**Your instructions**. Below are the records; give again exactly the line with "6. Bank 5 at", the line with "9. The tail", and each line that lies between them, and nothing besides.

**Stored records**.
--- --- ---

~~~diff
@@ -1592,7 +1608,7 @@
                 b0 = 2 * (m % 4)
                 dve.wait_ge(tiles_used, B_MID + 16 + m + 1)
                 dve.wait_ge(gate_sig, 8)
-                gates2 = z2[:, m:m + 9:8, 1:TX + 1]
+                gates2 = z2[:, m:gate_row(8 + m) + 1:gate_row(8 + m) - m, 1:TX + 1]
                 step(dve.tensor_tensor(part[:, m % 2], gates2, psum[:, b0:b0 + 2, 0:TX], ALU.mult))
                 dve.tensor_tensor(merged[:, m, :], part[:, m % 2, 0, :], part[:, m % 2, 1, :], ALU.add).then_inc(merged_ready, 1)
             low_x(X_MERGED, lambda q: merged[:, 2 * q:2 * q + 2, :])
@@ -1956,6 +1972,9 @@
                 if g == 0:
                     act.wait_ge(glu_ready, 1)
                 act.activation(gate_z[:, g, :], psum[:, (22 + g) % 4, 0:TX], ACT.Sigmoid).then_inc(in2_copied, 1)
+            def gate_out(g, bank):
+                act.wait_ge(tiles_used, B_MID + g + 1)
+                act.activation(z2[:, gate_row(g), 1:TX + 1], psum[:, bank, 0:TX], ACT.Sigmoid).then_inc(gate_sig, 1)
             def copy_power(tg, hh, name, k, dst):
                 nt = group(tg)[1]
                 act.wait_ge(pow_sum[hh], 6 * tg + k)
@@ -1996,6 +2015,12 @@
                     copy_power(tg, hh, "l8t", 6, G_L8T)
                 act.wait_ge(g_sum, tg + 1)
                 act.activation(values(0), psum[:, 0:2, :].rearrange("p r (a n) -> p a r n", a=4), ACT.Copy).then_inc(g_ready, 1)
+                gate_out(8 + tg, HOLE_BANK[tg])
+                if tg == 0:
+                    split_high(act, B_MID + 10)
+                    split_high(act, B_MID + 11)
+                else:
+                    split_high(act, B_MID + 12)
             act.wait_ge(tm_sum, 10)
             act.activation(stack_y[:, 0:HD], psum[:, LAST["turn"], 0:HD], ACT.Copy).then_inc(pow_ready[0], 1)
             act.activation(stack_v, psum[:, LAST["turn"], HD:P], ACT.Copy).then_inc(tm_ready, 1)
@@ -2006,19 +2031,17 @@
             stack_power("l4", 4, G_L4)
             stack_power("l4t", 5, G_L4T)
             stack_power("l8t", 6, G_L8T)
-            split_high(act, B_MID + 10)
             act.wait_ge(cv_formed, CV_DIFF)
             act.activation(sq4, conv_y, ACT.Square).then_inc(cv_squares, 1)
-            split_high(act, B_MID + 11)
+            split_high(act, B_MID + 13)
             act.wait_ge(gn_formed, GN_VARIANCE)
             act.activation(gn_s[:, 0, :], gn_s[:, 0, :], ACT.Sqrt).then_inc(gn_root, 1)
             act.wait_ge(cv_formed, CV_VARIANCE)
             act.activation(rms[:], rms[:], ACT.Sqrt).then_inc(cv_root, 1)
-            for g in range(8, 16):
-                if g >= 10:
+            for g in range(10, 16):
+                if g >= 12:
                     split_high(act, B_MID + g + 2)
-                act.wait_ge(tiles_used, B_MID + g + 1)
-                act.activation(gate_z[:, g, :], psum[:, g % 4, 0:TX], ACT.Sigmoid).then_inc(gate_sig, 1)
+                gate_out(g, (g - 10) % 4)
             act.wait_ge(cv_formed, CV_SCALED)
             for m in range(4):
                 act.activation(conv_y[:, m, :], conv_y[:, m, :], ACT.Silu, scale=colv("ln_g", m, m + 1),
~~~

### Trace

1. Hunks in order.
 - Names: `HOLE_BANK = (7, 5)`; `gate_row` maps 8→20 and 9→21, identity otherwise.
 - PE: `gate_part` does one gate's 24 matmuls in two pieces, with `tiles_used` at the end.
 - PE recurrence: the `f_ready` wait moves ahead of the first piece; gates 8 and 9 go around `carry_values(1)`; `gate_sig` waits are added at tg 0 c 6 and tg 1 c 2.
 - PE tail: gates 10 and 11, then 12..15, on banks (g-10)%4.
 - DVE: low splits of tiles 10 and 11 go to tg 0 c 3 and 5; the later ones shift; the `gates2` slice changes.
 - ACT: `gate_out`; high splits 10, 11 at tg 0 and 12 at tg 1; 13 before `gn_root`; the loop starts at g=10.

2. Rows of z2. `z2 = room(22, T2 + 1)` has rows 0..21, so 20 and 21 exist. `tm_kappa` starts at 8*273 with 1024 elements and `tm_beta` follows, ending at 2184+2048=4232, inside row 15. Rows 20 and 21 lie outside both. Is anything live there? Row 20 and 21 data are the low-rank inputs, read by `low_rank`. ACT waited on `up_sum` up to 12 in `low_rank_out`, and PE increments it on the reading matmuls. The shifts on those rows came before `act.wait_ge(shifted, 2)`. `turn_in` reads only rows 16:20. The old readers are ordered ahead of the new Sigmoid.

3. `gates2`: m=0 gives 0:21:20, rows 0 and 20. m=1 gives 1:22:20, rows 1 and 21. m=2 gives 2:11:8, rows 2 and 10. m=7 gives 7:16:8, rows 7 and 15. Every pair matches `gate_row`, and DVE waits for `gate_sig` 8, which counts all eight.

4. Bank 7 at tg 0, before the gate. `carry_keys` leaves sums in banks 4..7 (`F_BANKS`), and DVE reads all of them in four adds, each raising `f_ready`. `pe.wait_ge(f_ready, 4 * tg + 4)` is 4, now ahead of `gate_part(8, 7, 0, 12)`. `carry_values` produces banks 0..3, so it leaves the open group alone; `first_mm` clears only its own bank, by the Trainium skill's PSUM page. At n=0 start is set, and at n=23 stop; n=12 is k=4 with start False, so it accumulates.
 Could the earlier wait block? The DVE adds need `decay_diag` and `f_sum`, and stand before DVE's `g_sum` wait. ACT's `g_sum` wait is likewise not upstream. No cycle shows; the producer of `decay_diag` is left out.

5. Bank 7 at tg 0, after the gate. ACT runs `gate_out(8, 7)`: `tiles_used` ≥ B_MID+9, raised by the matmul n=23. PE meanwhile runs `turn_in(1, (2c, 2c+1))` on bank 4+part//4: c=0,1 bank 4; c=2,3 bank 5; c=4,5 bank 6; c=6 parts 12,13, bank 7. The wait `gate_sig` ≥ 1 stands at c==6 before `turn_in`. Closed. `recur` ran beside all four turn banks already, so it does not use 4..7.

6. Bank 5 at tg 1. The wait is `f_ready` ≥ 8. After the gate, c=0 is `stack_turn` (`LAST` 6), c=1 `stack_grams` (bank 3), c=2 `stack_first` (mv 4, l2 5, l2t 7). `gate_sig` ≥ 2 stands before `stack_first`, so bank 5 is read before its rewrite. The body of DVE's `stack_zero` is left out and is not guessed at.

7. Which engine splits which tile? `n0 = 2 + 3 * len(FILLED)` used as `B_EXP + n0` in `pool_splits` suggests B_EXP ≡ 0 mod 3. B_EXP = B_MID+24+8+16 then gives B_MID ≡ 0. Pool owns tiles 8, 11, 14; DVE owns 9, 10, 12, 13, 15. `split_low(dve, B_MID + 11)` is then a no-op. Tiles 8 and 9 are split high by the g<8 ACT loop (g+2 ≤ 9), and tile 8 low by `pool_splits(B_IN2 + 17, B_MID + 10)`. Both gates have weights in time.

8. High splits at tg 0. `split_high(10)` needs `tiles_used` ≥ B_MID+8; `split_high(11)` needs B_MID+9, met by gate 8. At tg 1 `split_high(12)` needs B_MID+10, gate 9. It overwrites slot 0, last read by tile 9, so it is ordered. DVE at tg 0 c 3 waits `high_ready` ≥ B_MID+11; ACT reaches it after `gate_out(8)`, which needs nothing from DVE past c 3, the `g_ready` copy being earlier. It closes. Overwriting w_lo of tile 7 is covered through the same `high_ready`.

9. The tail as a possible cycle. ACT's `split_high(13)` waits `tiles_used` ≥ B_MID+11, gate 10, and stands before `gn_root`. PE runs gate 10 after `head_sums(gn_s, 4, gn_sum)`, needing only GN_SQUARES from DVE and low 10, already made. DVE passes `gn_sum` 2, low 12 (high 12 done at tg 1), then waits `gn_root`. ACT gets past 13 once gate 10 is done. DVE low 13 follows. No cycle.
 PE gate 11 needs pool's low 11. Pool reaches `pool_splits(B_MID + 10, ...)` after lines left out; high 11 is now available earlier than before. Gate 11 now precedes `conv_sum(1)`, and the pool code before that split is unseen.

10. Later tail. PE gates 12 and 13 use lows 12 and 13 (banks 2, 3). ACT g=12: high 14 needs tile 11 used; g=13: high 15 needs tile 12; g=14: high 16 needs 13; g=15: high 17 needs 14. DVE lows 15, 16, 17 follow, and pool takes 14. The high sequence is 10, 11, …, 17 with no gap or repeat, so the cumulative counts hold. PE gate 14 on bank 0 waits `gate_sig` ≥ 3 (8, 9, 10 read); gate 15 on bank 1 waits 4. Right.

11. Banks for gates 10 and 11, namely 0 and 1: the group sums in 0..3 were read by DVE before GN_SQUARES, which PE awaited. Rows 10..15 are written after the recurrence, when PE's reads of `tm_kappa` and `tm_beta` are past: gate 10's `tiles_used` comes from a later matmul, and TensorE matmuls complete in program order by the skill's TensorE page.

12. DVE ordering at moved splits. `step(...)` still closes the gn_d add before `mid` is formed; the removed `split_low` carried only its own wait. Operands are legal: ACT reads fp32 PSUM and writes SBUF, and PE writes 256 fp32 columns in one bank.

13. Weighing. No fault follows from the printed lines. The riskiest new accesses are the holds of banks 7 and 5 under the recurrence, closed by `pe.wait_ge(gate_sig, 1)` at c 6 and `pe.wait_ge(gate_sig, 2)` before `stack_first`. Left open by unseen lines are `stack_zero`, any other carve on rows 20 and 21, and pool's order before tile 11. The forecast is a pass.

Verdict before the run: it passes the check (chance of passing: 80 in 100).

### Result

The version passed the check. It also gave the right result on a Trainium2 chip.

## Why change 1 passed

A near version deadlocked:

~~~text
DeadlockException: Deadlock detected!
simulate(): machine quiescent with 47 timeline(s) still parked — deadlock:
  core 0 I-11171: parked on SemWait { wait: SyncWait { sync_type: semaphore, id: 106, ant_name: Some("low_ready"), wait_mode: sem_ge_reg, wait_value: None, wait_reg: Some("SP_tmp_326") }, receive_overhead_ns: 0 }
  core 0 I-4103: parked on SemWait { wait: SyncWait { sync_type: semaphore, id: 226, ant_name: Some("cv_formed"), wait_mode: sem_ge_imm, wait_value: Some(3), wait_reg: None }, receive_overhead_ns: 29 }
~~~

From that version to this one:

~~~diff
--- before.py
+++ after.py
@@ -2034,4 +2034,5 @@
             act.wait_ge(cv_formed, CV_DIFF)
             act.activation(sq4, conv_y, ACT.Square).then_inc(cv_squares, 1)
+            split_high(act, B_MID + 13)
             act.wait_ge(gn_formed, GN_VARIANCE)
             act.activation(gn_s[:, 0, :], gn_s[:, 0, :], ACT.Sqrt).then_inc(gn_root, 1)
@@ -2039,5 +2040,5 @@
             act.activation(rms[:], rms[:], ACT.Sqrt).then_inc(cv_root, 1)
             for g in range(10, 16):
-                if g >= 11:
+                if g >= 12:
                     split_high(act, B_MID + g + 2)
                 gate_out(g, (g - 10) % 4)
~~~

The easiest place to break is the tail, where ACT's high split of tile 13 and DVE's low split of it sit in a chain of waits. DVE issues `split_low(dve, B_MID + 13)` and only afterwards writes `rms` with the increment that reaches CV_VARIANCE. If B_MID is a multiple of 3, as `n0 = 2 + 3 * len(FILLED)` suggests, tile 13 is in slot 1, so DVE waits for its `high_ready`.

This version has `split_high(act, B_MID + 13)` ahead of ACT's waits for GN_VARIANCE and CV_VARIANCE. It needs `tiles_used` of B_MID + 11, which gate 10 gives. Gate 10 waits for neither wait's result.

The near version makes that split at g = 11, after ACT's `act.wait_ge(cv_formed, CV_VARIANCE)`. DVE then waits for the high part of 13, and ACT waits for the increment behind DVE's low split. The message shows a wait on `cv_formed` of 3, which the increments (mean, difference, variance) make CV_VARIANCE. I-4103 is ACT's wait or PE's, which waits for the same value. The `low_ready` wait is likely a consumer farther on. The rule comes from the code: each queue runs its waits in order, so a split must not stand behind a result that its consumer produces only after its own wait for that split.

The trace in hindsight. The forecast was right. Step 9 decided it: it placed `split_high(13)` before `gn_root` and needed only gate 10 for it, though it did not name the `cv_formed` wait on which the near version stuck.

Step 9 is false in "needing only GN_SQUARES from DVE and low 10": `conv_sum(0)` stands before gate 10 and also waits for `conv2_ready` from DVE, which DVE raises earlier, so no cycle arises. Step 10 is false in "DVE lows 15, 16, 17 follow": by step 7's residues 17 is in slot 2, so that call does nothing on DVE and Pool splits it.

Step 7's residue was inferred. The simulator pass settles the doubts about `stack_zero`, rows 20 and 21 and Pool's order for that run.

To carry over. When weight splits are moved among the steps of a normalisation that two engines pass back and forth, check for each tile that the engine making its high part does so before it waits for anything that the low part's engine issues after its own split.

--- --- ---

**Result below**.
6. Bank 5 at tg 1. The wait is `f_ready` ≥ 8. After the gate, c=0 is `stack_turn` (`LAST` 6), c=1 `stack_grams` (bank 3), c=2 `stack_first` (mv 4, l2 5, l2t 7). `gate_sig` ≥ 2 stands before `stack_first`, so bank 5 is read before its rewrite. The body of DVE's `stack_zero` is left out and is not guessed at.

7. Which engine splits which tile? `n0 = 2 + 3 * len(FILLED)` used as `B_EXP + n0` in `pool_splits` suggests B_EXP ≡ 0 mod 3. B_EXP = B_MID+24+8+16 then gives B_MID ≡ 0. Pool owns tiles 8, 11, 14; DVE owns 9, 10, 12, 13, 15. `split_low(dve, B_MID + 11)` is then a no-op. Tiles 8 and 9 are split high by the g<8 ACT loop (g+2 ≤ 9), and tile 8 low by `pool_splits(B_IN2 + 17, B_MID + 10)`. Both gates have weights in time.

8. High splits at tg 0. `split_high(10)` needs `tiles_used` ≥ B_MID+8; `split_high(11)` needs B_MID+9, met by gate 8. At tg 1 `split_high(12)` needs B_MID+10, gate 9. It overwrites slot 0, last read by tile 9, so it is ordered. DVE at tg 0 c 3 waits `high_ready` ≥ B_MID+11; ACT reaches it after `gate_out(8)`, which needs nothing from DVE past c 3, the `g_ready` copy being earlier. It closes. Overwriting w_lo of tile 7 is covered through the same `high_ready`.

9. The tail as a possible cycle. ACT's `split_high(13)` waits `tiles_used` ≥ B_MID+11, gate 10, and stands before `gn_root`. PE runs gate 10 after `head_sums(gn_s, 4, gn_sum)`, needing only GN_SQUARES from DVE and low 10, already made. DVE passes `gn_sum` 2, low 12 (high 12 done at tg 1), then waits `gn_root`. ACT gets past 13 once gate 10 is done. DVE low 13 follows. No cycle.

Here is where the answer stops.